### The problem
Search the records for the word "buffer" and copy each line in which it appears.
START Input data
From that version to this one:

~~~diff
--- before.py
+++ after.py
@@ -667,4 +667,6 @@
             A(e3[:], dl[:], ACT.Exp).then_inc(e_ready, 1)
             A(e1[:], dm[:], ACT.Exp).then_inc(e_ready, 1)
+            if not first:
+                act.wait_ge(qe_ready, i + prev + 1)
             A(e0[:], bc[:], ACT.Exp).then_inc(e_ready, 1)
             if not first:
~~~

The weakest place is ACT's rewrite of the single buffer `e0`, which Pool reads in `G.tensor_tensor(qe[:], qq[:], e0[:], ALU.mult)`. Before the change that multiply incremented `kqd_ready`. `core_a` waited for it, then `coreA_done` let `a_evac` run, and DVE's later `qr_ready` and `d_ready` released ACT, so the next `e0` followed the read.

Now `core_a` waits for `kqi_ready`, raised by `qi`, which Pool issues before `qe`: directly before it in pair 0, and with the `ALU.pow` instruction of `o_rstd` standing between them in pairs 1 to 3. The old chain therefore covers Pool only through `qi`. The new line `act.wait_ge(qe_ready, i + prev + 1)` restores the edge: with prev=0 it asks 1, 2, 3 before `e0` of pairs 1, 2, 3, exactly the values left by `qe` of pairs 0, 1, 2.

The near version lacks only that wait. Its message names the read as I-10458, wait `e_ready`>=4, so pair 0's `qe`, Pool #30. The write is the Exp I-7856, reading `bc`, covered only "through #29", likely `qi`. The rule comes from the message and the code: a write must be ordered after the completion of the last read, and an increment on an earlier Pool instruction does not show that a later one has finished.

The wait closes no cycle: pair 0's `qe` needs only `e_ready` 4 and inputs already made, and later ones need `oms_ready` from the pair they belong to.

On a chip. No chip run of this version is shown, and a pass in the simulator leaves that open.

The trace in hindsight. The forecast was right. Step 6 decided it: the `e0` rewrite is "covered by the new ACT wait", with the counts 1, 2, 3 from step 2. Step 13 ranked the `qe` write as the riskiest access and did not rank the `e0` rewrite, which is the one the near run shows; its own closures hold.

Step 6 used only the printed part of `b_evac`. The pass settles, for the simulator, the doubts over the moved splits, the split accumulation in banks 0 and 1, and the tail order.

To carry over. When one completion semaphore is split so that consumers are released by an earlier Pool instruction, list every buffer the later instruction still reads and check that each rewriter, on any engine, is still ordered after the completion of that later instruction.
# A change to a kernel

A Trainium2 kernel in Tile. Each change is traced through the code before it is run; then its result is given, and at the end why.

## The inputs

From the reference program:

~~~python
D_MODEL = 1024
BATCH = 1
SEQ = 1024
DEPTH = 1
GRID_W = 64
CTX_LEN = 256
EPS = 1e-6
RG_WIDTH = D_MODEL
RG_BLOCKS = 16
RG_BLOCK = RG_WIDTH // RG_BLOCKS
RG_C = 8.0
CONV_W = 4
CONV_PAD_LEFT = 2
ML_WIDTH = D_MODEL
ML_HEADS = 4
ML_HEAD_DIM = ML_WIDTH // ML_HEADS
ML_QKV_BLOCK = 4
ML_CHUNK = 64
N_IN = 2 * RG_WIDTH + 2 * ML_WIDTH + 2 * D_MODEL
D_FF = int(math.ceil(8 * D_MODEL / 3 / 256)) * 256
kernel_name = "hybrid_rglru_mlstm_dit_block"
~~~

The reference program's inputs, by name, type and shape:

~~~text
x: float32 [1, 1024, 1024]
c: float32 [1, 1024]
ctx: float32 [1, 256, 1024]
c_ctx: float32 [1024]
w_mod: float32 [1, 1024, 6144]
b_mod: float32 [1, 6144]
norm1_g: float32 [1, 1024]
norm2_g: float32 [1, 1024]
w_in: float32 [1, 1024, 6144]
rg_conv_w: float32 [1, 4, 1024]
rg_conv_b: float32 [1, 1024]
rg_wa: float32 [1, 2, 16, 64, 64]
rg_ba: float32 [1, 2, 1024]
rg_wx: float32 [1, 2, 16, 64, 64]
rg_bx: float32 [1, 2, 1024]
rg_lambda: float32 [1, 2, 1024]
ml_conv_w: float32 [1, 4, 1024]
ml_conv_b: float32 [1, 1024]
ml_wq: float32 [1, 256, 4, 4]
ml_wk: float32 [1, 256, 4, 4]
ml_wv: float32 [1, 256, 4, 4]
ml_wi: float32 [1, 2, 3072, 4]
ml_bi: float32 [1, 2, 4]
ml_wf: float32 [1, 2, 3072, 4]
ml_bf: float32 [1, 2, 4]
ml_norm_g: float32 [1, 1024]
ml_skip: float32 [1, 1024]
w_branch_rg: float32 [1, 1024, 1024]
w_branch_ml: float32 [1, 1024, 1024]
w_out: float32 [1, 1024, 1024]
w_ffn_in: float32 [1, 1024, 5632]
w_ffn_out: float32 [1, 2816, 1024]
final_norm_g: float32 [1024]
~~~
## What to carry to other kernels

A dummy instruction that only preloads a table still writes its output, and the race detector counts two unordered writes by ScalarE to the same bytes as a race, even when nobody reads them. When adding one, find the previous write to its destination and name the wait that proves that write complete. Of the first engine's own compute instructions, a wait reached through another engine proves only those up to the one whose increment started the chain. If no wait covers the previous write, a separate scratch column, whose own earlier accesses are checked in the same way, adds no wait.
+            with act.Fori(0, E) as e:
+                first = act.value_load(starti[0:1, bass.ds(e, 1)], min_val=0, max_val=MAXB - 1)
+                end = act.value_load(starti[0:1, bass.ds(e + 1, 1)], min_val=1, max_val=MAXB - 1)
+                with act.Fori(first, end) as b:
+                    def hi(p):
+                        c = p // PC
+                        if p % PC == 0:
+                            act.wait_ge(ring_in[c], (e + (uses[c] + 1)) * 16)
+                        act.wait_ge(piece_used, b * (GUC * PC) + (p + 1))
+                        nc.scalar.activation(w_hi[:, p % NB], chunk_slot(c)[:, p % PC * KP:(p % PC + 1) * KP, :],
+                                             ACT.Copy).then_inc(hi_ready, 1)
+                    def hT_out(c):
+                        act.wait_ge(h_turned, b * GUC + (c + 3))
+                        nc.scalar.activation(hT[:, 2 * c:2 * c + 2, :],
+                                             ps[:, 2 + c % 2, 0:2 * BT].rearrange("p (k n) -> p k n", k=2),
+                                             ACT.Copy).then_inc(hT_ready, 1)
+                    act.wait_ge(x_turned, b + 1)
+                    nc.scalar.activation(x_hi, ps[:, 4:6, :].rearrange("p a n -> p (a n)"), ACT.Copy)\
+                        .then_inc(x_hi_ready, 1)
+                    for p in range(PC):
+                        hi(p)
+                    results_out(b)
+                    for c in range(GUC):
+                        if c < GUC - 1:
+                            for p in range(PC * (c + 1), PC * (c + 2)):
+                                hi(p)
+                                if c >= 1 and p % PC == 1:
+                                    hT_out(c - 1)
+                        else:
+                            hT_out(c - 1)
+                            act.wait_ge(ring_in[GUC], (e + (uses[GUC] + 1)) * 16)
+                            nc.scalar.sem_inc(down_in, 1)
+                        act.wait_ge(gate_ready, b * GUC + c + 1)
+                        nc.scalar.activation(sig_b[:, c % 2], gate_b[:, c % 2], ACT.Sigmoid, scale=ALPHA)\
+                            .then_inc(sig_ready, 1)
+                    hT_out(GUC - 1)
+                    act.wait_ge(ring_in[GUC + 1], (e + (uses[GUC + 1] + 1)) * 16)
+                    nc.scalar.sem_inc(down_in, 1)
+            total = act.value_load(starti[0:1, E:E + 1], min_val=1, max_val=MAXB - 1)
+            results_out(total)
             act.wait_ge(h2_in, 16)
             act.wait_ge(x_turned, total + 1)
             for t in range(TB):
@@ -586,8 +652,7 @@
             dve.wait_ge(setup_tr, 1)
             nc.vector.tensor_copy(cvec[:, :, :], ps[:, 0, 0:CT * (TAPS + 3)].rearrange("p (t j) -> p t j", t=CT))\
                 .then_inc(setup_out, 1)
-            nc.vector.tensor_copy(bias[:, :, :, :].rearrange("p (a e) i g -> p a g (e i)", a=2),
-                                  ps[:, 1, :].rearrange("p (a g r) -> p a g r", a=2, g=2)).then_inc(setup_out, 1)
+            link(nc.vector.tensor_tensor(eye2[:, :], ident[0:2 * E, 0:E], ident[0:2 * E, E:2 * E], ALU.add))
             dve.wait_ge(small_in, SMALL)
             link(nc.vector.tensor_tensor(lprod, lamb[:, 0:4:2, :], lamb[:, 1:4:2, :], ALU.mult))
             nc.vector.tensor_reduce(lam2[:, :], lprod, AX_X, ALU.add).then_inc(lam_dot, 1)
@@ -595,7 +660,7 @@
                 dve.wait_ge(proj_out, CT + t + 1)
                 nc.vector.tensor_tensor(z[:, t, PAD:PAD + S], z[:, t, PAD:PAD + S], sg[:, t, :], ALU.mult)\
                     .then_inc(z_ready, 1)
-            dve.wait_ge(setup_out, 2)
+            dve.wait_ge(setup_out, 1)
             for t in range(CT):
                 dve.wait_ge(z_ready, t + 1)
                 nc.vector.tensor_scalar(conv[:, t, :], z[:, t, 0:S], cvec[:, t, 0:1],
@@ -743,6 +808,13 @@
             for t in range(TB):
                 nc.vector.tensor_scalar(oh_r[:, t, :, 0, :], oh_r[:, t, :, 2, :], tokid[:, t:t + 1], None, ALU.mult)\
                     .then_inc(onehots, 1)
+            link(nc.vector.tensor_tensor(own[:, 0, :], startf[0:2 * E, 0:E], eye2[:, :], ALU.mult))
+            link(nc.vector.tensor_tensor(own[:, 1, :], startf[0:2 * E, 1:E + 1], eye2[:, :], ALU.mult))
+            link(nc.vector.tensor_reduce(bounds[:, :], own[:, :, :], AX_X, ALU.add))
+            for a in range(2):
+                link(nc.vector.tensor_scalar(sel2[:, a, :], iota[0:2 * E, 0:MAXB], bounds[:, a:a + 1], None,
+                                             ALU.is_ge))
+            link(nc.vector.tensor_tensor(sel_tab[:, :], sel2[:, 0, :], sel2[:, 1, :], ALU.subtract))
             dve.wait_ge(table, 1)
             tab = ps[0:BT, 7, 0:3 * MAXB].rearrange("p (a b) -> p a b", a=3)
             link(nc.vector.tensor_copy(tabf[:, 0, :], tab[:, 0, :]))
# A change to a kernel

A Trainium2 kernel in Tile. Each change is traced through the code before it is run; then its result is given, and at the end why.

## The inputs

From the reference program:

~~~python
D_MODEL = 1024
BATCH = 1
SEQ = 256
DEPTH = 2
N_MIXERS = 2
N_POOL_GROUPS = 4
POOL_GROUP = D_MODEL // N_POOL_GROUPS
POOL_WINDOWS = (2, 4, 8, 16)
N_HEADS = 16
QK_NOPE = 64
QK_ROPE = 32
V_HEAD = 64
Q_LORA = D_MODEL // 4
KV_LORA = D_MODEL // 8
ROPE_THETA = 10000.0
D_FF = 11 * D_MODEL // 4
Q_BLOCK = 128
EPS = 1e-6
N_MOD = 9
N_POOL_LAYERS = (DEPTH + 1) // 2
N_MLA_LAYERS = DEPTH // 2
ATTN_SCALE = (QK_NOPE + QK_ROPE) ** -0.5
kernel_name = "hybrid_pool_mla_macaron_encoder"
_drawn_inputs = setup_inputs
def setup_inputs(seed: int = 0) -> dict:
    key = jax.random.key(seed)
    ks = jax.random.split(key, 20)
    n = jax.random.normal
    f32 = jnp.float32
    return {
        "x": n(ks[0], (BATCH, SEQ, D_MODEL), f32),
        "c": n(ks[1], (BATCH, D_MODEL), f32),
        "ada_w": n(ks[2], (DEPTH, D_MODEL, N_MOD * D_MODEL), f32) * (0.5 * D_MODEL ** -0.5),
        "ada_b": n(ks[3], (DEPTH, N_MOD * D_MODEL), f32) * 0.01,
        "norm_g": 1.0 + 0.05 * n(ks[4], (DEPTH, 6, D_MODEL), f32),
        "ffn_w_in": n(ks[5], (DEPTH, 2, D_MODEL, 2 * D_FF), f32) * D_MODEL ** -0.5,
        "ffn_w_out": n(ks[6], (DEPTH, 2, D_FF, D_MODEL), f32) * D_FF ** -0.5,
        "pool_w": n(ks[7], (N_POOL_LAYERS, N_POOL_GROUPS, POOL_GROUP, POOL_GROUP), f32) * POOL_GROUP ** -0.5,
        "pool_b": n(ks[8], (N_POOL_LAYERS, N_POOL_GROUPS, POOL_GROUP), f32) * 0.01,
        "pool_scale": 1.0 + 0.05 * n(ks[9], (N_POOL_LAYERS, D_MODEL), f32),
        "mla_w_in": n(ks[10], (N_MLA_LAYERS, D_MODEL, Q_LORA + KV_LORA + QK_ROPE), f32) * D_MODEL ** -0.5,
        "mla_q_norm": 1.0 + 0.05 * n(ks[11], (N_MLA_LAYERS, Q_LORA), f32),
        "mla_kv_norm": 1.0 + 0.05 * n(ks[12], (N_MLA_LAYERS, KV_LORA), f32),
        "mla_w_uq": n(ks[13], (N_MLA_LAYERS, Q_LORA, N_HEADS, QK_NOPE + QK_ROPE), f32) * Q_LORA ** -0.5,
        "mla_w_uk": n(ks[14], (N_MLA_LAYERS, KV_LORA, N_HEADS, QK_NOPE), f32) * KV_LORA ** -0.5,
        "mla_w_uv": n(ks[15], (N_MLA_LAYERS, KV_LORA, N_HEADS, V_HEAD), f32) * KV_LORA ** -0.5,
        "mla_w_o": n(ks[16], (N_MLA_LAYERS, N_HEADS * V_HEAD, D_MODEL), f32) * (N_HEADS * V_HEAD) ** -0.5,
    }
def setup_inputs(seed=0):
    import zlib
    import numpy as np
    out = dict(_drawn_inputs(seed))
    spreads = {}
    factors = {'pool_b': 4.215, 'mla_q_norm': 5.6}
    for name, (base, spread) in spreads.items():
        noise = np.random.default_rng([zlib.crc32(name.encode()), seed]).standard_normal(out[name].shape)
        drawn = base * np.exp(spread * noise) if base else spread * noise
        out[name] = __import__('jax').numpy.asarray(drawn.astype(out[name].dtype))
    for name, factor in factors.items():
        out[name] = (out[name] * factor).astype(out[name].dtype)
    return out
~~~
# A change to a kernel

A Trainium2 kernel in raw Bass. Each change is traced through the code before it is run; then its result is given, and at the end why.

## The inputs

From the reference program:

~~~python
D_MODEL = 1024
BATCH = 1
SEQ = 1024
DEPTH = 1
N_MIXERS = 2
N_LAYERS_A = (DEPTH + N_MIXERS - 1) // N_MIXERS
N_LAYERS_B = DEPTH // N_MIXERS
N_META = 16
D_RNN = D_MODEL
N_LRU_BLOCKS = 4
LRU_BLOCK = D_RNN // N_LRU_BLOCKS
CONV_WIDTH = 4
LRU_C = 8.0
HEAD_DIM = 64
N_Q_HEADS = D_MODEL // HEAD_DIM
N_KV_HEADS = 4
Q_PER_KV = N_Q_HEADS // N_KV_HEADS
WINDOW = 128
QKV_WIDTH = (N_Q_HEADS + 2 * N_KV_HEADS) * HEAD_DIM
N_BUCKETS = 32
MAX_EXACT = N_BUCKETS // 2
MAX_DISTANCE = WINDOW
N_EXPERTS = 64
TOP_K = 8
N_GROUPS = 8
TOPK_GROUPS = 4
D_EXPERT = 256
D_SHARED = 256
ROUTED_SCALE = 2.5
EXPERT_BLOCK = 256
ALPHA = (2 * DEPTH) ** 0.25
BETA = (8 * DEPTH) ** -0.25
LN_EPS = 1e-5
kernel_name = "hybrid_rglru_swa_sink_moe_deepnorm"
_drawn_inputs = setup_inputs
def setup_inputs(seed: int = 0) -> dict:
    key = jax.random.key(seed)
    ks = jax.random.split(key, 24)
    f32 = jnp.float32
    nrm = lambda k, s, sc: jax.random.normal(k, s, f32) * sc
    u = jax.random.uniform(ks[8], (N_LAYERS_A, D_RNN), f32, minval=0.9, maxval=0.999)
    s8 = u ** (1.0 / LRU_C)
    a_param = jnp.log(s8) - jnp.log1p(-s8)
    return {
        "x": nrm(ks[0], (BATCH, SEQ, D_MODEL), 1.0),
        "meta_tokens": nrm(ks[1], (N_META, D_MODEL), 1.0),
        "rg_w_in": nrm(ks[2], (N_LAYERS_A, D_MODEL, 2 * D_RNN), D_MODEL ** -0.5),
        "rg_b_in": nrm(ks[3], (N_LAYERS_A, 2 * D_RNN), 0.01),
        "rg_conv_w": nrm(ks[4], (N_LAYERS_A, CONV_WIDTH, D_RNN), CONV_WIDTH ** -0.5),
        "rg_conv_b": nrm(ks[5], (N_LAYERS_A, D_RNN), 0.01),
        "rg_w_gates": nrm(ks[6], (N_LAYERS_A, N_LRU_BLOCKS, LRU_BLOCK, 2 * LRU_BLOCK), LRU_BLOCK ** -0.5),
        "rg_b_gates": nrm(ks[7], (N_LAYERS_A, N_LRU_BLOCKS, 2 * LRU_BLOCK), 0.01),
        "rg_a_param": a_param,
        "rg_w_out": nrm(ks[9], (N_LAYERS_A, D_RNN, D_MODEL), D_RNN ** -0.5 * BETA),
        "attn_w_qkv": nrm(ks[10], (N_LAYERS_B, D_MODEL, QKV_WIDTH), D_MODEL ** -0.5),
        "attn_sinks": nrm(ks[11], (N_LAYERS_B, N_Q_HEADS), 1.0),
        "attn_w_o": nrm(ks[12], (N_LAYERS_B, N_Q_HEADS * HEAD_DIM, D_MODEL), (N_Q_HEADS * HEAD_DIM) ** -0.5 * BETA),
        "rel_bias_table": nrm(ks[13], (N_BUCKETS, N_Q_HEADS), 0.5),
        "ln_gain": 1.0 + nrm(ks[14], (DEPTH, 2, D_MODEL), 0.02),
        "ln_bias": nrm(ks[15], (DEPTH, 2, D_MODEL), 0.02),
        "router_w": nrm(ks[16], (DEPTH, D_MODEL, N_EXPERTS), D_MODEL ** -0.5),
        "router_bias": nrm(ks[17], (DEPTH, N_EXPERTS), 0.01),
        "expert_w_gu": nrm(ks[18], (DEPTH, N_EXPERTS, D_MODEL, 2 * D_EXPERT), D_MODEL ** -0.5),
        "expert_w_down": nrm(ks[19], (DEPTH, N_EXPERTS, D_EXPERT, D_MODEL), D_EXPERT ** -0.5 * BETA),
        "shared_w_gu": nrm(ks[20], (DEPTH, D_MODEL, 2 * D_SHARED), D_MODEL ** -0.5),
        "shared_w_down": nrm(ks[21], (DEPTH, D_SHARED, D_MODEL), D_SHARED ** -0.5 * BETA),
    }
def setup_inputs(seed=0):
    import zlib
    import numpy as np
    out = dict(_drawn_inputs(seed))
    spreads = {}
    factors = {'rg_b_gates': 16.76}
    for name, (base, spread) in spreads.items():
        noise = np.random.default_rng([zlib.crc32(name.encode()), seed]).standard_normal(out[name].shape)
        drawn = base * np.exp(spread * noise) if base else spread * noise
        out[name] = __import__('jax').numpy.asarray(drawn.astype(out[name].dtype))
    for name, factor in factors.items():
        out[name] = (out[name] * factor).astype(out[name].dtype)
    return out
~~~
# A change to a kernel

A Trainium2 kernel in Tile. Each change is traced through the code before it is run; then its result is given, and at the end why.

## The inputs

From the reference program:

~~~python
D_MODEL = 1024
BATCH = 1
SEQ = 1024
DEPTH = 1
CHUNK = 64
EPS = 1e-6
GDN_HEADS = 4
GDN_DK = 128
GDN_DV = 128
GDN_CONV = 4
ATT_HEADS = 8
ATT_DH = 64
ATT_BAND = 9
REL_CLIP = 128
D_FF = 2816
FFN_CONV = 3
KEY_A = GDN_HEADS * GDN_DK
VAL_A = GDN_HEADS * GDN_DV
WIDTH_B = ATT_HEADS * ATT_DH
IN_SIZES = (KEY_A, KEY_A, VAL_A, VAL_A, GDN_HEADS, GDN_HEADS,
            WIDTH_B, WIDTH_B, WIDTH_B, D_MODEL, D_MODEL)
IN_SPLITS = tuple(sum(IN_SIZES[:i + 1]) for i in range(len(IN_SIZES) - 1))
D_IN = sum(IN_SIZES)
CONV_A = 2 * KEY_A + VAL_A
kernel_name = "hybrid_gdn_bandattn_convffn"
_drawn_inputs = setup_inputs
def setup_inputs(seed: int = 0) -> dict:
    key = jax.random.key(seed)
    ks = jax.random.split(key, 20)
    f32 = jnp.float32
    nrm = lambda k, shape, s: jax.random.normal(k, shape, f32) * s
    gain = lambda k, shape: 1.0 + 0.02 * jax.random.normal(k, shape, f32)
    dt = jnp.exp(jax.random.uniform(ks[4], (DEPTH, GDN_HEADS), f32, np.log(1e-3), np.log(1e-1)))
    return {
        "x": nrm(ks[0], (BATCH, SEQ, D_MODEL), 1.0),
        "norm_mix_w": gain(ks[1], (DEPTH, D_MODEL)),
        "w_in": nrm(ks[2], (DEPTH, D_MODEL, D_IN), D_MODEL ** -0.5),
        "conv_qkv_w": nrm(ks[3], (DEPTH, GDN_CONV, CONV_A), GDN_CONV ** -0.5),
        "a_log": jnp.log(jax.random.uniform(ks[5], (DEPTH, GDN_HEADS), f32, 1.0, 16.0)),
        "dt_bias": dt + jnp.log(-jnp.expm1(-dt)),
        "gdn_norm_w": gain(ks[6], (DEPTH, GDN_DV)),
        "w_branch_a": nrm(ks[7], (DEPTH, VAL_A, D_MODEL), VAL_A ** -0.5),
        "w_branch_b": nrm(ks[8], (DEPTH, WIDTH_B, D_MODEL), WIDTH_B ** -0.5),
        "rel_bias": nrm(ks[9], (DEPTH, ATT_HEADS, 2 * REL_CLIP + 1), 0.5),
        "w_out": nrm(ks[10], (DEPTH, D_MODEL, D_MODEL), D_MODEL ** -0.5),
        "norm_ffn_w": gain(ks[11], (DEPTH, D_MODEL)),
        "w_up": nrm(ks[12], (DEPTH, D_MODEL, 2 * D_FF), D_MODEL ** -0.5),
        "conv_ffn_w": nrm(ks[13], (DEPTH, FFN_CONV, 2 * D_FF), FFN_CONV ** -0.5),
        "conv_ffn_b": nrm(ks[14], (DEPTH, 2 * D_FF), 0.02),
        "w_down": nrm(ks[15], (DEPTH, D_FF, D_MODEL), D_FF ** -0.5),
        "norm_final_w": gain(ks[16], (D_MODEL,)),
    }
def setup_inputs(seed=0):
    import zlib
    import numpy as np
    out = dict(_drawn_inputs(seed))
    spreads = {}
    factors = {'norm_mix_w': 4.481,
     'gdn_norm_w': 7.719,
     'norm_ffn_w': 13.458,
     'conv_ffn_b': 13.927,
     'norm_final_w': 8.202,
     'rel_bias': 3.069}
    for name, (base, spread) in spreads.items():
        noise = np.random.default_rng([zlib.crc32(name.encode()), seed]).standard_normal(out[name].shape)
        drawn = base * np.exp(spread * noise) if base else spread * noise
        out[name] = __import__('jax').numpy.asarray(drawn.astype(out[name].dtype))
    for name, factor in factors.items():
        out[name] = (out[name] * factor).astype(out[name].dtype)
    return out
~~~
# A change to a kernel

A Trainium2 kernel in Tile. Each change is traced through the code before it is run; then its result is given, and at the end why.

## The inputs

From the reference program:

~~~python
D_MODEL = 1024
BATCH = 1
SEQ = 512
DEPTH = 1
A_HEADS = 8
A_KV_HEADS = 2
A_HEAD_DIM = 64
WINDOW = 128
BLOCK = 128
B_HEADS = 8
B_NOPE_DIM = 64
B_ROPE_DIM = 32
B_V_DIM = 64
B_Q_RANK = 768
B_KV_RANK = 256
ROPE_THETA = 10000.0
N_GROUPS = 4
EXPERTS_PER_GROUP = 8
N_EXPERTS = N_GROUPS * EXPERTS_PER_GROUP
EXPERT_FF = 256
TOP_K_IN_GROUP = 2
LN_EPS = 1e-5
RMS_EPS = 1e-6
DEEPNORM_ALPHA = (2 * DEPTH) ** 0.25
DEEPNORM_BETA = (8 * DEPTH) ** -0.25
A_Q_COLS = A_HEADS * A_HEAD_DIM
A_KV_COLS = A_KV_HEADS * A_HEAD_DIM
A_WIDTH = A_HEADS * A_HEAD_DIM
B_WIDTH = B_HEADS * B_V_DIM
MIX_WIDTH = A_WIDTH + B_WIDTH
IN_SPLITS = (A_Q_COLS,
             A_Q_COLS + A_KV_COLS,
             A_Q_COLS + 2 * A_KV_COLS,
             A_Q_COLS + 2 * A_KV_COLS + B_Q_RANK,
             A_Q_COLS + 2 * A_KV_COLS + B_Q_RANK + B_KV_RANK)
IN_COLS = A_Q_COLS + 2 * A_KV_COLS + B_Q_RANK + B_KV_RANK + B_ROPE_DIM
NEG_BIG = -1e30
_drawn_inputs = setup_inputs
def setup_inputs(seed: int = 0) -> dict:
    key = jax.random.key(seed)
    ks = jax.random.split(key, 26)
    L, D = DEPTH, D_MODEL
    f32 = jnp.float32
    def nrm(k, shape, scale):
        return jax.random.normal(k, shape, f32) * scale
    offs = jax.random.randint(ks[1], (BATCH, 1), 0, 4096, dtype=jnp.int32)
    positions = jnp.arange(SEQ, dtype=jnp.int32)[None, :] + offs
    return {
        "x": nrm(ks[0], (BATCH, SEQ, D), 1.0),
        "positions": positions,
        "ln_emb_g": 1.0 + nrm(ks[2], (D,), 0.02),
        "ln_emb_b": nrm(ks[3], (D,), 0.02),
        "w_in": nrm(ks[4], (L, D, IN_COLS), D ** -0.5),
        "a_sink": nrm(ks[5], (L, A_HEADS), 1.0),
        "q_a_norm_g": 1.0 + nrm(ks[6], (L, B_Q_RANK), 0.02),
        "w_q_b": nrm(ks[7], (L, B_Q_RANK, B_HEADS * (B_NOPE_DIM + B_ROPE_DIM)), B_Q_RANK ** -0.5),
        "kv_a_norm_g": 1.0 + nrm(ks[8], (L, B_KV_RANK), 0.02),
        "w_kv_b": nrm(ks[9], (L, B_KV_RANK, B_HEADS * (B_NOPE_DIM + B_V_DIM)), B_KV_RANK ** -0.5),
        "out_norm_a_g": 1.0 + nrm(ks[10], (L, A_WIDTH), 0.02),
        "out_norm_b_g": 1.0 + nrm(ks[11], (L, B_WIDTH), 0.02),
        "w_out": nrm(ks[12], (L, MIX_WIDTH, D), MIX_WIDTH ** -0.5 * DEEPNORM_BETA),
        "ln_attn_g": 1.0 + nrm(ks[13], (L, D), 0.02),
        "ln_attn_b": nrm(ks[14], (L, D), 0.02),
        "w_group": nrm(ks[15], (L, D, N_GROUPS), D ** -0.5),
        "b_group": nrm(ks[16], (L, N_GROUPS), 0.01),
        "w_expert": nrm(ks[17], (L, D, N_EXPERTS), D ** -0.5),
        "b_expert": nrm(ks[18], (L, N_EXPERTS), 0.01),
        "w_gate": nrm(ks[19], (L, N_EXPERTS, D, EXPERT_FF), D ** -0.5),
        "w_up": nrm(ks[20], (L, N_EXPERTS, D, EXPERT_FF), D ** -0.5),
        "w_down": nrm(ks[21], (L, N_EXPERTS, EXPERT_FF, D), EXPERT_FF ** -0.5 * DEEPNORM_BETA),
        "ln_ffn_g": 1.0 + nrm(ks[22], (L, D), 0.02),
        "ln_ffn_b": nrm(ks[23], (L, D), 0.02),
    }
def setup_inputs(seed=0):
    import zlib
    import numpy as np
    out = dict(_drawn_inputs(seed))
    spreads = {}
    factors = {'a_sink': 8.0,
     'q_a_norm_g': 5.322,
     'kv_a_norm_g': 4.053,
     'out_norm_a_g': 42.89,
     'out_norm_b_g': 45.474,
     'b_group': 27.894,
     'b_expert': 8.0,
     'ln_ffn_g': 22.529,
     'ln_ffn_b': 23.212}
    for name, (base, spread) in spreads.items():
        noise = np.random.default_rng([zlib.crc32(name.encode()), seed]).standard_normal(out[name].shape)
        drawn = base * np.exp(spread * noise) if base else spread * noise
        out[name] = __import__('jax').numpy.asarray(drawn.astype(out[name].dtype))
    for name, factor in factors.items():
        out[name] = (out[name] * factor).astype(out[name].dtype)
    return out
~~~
END Input data
### Answer below
The weakest place is ACT's rewrite of the single buffer `e0`, which Pool reads in `G.tensor_tensor(qe[:], qq[:], e0[:], ALU.mult)`. Before the change that multiply incremented `kqd_ready`. `core_a` waited for it, then `coreA_done` let `a_evac` run, and DVE's later `qr_ready` and `d_ready` released ACT, so the next `e0` followed the read.
To carry over. When one completion semaphore is split so that consumers are released by an earlier Pool instruction, list every buffer the later instruction still reads and check that each rewriter, on any engine, is still ordered after the completion of that later instruction.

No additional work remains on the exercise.